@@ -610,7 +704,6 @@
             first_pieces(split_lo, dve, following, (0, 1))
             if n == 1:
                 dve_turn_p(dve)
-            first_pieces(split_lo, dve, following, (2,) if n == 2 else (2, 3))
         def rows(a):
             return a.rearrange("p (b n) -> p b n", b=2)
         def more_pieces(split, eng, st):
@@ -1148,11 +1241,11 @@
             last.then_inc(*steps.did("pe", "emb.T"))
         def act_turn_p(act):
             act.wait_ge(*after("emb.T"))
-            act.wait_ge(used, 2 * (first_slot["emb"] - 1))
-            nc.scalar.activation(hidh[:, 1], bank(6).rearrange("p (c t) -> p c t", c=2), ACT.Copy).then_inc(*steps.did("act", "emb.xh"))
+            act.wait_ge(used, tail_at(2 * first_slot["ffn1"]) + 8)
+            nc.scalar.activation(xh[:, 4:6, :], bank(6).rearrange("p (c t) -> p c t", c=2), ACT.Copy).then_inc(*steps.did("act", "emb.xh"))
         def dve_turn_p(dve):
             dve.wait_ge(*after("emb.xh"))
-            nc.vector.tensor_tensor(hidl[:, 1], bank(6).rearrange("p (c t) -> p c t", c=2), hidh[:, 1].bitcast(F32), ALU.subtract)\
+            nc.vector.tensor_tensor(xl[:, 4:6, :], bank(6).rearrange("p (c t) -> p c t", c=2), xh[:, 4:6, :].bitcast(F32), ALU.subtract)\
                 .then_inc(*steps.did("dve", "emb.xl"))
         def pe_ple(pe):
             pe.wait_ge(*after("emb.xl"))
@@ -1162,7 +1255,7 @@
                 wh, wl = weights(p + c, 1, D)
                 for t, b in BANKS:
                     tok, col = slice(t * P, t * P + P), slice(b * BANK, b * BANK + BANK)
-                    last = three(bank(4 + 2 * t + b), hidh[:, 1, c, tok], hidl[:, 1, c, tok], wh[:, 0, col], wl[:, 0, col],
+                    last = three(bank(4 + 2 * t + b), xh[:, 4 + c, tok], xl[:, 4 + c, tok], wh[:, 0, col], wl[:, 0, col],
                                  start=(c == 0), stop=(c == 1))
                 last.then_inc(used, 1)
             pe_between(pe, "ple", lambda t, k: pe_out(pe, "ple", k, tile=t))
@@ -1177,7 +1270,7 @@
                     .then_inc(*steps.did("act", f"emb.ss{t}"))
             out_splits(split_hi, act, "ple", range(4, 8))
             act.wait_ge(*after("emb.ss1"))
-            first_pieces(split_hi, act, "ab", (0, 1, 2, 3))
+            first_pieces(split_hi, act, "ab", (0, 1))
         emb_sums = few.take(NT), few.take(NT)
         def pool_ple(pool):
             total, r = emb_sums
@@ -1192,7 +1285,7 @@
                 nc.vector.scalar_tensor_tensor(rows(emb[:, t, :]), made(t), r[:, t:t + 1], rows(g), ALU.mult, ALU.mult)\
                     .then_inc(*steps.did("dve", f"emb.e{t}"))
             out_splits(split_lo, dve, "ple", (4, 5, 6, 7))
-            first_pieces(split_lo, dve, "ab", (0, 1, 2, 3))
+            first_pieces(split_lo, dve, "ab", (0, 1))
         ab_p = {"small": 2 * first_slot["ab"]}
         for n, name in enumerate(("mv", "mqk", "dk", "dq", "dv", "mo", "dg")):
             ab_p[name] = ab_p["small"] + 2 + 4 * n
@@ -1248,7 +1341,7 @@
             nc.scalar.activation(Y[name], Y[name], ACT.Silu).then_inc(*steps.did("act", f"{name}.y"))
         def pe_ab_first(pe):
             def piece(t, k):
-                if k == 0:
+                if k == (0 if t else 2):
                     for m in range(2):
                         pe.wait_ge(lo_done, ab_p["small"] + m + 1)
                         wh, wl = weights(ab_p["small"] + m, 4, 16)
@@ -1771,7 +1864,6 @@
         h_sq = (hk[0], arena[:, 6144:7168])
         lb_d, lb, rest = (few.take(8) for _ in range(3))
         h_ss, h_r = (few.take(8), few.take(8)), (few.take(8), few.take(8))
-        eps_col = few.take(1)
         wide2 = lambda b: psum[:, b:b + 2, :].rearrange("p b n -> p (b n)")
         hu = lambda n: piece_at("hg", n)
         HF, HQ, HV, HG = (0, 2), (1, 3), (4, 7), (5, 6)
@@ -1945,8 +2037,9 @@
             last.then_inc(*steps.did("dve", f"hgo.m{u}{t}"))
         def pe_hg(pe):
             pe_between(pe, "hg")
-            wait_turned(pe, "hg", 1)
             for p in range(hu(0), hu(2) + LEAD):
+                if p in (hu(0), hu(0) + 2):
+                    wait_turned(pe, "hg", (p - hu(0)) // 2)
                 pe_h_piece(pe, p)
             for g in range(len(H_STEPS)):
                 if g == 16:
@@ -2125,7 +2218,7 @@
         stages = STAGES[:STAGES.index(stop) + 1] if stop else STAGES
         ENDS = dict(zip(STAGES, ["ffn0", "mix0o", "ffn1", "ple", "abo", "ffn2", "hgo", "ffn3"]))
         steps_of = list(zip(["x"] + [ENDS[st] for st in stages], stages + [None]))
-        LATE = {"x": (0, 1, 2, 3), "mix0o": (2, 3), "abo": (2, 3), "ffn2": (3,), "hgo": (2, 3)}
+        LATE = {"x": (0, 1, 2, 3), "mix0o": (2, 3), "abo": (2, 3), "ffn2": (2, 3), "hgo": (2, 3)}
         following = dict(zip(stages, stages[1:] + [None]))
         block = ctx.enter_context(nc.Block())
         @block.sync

══════

_WHAT IS BEING ASKED_. Could you produce an exact copy of the whole listing?

_EXPECTED ANSWER_.
@@ -610,7 +704,6 @@
             first_pieces(split_lo, dve, following, (0, 1))
             if n == 1:
                 dve_turn_p(dve)
-            first_pieces(split_lo, dve, following, (2,) if n == 2 else (2, 3))
         def rows(a):
             return a.rearrange("p (b n) -> p b n", b=2)
         def more_pieces(split, eng, st):
@@ -1148,11 +1241,11 @@
             last.then_inc(*steps.did("pe", "emb.T"))
         def act_turn_p(act):
             act.wait_ge(*after("emb.T"))
-            act.wait_ge(used, 2 * (first_slot["emb"] - 1))
-            nc.scalar.activation(hidh[:, 1], bank(6).rearrange("p (c t) -> p c t", c=2), ACT.Copy).then_inc(*steps.did("act", "emb.xh"))
+            act.wait_ge(used, tail_at(2 * first_slot["ffn1"]) + 8)
+            nc.scalar.activation(xh[:, 4:6, :], bank(6).rearrange("p (c t) -> p c t", c=2), ACT.Copy).then_inc(*steps.did("act", "emb.xh"))
         def dve_turn_p(dve):
             dve.wait_ge(*after("emb.xh"))
-            nc.vector.tensor_tensor(hidl[:, 1], bank(6).rearrange("p (c t) -> p c t", c=2), hidh[:, 1].bitcast(F32), ALU.subtract)\
+            nc.vector.tensor_tensor(xl[:, 4:6, :], bank(6).rearrange("p (c t) -> p c t", c=2), xh[:, 4:6, :].bitcast(F32), ALU.subtract)\
                 .then_inc(*steps.did("dve", "emb.xl"))
         def pe_ple(pe):
             pe.wait_ge(*after("emb.xl"))
@@ -1162,7 +1255,7 @@
                 wh, wl = weights(p + c, 1, D)
                 for t, b in BANKS:
                     tok, col = slice(t * P, t * P + P), slice(b * BANK, b * BANK + BANK)
-                    last = three(bank(4 + 2 * t + b), hidh[:, 1, c, tok], hidl[:, 1, c, tok], wh[:, 0, col], wl[:, 0, col],
+                    last = three(bank(4 + 2 * t + b), xh[:, 4 + c, tok], xl[:, 4 + c, tok], wh[:, 0, col], wl[:, 0, col],
                                  start=(c == 0), stop=(c == 1))
                 last.then_inc(used, 1)
             pe_between(pe, "ple", lambda t, k: pe_out(pe, "ple", k, tile=t))
@@ -1177,7 +1270,7 @@
                     .then_inc(*steps.did("act", f"emb.ss{t}"))
             out_splits(split_hi, act, "ple", range(4, 8))
             act.wait_ge(*after("emb.ss1"))
-            first_pieces(split_hi, act, "ab", (0, 1, 2, 3))
+            first_pieces(split_hi, act, "ab", (0, 1))
         emb_sums = few.take(NT), few.take(NT)
         def pool_ple(pool):
             total, r = emb_sums
@@ -1192,7 +1285,7 @@
                 nc.vector.scalar_tensor_tensor(rows(emb[:, t, :]), made(t), r[:, t:t + 1], rows(g), ALU.mult, ALU.mult)\
                     .then_inc(*steps.did("dve", f"emb.e{t}"))
             out_splits(split_lo, dve, "ple", (4, 5, 6, 7))
-            first_pieces(split_lo, dve, "ab", (0, 1, 2, 3))
+            first_pieces(split_lo, dve, "ab", (0, 1))
         ab_p = {"small": 2 * first_slot["ab"]}
         for n, name in enumerate(("mv", "mqk", "dk", "dq", "dv", "mo", "dg")):
             ab_p[name] = ab_p["small"] + 2 + 4 * n
@@ -1248,7 +1341,7 @@
             nc.scalar.activation(Y[name], Y[name], ACT.Silu).then_inc(*steps.did("act", f"{name}.y"))
         def pe_ab_first(pe):
             def piece(t, k):
-                if k == 0:
+                if k == (0 if t else 2):
                     for m in range(2):
                         pe.wait_ge(lo_done, ab_p["small"] + m + 1)
                         wh, wl = weights(ab_p["small"] + m, 4, 16)
@@ -1771,7 +1864,6 @@
         h_sq = (hk[0], arena[:, 6144:7168])
         lb_d, lb, rest = (few.take(8) for _ in range(3))
         h_ss, h_r = (few.take(8), few.take(8)), (few.take(8), few.take(8))
-        eps_col = few.take(1)
         wide2 = lambda b: psum[:, b:b + 2, :].rearrange("p b n -> p (b n)")
         hu = lambda n: piece_at("hg", n)
         HF, HQ, HV, HG = (0, 2), (1, 3), (4, 7), (5, 6)
@@ -1945,8 +2037,9 @@
             last.then_inc(*steps.did("dve", f"hgo.m{u}{t}"))
         def pe_hg(pe):
             pe_between(pe, "hg")
-            wait_turned(pe, "hg", 1)
             for p in range(hu(0), hu(2) + LEAD):
+                if p in (hu(0), hu(0) + 2):
+                    wait_turned(pe, "hg", (p - hu(0)) // 2)
                 pe_h_piece(pe, p)
             for g in range(len(H_STEPS)):
                 if g == 16:
@@ -2125,7 +2218,7 @@
         stages = STAGES[:STAGES.index(stop) + 1] if stop else STAGES
         ENDS = dict(zip(STAGES, ["ffn0", "mix0o", "ffn1", "ple", "abo", "ffn2", "hgo", "ffn3"]))
         steps_of = list(zip(["x"] + [ENDS[st] for st in stages], stages + [None]))
-        LATE = {"x": (0, 1, 2, 3), "mix0o": (2, 3), "abo": (2, 3), "ffn2": (3,), "hgo": (2, 3)}
+        LATE = {"x": (0, 1, 2, 3), "mix0o": (2, 3), "abo": (2, 3), "ffn2": (2, 3), "hgo": (2, 3)}
         following = dict(zip(stages, stages[1:] + [None]))
         block = ctx.enter_context(nc.Block())
         @block.sync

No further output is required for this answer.